-- DATA TO EXAMINE follows --

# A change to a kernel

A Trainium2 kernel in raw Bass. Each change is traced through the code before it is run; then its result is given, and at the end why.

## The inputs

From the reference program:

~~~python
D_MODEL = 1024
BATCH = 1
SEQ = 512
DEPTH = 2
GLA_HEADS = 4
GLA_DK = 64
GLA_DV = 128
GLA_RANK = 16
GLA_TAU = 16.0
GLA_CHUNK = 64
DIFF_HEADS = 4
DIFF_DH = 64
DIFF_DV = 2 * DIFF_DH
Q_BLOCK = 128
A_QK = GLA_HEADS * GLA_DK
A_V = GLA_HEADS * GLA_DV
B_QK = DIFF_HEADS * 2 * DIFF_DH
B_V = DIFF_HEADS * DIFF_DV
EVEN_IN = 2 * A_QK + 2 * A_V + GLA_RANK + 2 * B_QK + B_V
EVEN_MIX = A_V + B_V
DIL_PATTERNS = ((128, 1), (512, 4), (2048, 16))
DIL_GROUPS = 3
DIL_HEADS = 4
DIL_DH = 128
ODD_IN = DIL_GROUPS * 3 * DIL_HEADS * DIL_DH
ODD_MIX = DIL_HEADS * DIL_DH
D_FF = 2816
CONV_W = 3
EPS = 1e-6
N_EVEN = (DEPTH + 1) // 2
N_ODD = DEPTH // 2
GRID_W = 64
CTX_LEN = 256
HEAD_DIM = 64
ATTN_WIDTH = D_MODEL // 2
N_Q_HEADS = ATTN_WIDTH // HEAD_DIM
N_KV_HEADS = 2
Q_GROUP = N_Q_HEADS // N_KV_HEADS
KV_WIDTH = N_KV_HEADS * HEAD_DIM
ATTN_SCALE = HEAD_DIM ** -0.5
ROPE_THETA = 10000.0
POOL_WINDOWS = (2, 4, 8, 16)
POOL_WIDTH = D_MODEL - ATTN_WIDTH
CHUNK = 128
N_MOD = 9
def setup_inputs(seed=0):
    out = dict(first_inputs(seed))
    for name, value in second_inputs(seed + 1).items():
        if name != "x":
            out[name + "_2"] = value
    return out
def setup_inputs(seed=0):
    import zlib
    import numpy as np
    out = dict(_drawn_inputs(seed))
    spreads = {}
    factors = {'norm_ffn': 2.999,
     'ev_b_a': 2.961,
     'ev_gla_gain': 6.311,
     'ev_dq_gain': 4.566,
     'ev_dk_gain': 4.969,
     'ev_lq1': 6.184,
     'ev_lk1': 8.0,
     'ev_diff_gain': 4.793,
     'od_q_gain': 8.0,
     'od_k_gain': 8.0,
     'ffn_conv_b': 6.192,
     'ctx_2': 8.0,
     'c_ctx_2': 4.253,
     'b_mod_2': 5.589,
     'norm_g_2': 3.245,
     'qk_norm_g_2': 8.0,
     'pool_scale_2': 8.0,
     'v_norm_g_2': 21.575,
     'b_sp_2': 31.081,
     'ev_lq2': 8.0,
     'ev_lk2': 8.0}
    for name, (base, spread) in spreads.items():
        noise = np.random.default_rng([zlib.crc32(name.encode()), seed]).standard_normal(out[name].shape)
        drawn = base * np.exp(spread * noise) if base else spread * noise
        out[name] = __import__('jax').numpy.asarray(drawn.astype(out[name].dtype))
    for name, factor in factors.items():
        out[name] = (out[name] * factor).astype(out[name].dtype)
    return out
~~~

-- DATA TO EXAMINE concluded --
-- DATA TO EXAMINE follows --

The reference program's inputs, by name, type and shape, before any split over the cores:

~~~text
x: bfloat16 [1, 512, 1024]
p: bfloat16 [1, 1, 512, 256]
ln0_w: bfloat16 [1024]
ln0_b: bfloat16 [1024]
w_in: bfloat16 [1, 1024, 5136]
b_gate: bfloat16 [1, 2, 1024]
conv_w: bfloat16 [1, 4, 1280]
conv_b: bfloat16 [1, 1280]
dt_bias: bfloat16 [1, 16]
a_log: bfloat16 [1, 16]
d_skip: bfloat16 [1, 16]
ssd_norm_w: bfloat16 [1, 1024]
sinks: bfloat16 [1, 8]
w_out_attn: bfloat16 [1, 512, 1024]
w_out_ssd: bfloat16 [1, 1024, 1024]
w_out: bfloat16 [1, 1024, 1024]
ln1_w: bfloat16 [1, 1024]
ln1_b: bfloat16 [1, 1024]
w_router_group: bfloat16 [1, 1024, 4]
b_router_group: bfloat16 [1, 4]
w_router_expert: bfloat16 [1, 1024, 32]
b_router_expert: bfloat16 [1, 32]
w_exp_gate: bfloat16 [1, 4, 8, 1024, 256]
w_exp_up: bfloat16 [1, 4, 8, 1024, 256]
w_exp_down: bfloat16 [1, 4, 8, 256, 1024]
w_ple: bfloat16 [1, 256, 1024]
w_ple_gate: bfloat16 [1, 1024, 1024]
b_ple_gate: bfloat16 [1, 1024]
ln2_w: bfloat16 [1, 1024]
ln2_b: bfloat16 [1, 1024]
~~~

-- DATA TO EXAMINE concluded --
-- DATA TO EXAMINE follows --

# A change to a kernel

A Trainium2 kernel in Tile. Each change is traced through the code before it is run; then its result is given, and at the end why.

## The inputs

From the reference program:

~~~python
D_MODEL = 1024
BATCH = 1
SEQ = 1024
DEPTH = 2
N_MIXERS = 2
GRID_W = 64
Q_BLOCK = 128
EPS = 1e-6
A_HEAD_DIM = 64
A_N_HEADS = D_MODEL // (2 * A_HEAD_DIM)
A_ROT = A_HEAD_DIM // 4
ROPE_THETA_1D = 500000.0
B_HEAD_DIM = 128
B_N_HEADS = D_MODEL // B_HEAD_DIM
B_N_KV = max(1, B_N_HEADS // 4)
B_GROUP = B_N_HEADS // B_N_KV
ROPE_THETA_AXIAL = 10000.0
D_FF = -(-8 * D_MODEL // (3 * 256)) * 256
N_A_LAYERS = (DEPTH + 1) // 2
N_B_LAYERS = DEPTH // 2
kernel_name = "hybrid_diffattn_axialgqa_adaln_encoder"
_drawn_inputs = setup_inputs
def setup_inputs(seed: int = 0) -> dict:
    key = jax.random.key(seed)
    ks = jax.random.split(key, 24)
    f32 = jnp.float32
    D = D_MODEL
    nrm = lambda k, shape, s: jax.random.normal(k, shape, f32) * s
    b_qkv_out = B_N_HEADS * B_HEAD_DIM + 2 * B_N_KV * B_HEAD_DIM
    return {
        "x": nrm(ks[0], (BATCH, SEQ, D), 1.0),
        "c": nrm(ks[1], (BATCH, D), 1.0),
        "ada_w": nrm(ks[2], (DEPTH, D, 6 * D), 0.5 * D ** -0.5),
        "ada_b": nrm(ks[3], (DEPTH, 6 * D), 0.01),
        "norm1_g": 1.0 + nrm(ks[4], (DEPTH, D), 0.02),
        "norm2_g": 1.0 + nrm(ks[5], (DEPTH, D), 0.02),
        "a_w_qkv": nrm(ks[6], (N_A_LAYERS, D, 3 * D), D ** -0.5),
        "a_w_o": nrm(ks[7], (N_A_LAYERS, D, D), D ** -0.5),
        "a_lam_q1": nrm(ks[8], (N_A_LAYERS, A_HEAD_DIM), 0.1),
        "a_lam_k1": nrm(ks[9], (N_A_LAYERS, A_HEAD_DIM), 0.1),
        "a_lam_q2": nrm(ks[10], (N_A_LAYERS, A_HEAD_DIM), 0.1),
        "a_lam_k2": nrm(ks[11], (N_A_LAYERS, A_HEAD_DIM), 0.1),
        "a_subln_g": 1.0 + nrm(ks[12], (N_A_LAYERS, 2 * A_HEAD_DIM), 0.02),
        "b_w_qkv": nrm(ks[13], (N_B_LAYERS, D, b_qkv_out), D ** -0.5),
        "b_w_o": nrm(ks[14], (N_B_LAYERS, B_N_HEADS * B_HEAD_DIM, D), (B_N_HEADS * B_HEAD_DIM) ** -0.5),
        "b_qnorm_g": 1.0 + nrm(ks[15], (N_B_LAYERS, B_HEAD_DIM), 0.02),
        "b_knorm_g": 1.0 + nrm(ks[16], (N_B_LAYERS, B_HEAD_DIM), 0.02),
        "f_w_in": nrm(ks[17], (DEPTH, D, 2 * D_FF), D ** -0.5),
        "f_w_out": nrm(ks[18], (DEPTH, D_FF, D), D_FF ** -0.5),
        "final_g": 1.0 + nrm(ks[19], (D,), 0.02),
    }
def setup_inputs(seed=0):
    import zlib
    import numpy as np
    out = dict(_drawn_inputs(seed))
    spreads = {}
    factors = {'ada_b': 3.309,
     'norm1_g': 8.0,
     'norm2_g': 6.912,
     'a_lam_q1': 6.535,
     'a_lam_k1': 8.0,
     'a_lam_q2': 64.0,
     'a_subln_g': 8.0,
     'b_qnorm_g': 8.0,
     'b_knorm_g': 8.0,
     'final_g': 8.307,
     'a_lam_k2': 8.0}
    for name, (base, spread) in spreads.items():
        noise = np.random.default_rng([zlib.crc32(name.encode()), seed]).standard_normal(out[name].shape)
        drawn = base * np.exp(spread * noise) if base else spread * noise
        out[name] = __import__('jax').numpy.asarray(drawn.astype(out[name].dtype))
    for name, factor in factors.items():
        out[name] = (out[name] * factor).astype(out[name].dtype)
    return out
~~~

-- DATA TO EXAMINE concluded --

- **WHAT IS BEING ASKED**
The answer is the run of lines above from the line containing "def setup_inputs(seed: int" through the line containing "(DEPTH, D, 6", copied exactly and alone.

- **RESULT OF THIS TASK**
def setup_inputs(seed: int = 0) -> dict:
    key = jax.random.key(seed)
    ks = jax.random.split(key, 24)
    f32 = jnp.float32
    D = D_MODEL
    nrm = lambda k, shape, s: jax.random.normal(k, shape, f32) * s
    b_qkv_out = B_N_HEADS * B_HEAD_DIM + 2 * B_N_KV * B_HEAD_DIM
    return {
        "x": nrm(ks[0], (BATCH, SEQ, D), 1.0),
        "c": nrm(ks[1], (BATCH, D), 1.0),
        "ada_w": nrm(ks[2], (DEPTH, D, 6 * D), 0.5 * D ** -0.5),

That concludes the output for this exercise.